**WORK TO COMPLETE**
From the line containing "w_down: float32 [2, 5632, 2048]" onward, every line of the entries is to be set down exactly, the last line included.

**DATA TO EXAMINE**
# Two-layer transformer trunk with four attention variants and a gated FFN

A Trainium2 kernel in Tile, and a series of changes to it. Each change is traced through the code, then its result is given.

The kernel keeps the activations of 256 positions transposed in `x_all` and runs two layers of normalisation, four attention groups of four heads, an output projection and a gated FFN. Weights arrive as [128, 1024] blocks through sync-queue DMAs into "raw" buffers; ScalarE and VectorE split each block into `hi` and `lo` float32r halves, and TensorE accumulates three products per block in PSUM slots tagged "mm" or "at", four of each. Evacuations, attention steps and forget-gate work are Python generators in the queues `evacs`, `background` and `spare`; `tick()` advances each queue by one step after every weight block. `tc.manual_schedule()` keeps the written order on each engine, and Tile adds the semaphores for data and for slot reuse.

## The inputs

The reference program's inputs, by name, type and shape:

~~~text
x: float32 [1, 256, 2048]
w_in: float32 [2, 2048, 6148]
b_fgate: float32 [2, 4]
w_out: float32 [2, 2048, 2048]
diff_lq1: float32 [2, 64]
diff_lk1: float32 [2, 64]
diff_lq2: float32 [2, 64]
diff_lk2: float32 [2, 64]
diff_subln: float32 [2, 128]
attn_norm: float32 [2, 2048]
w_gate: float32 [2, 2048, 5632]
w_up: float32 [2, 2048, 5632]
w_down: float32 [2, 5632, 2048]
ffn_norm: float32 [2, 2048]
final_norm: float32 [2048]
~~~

**WRITTEN REPLY**
w_down: float32 [2, 5632, 2048]
ffn_norm: float32 [2, 2048]
final_norm: float32 [2048]
~~~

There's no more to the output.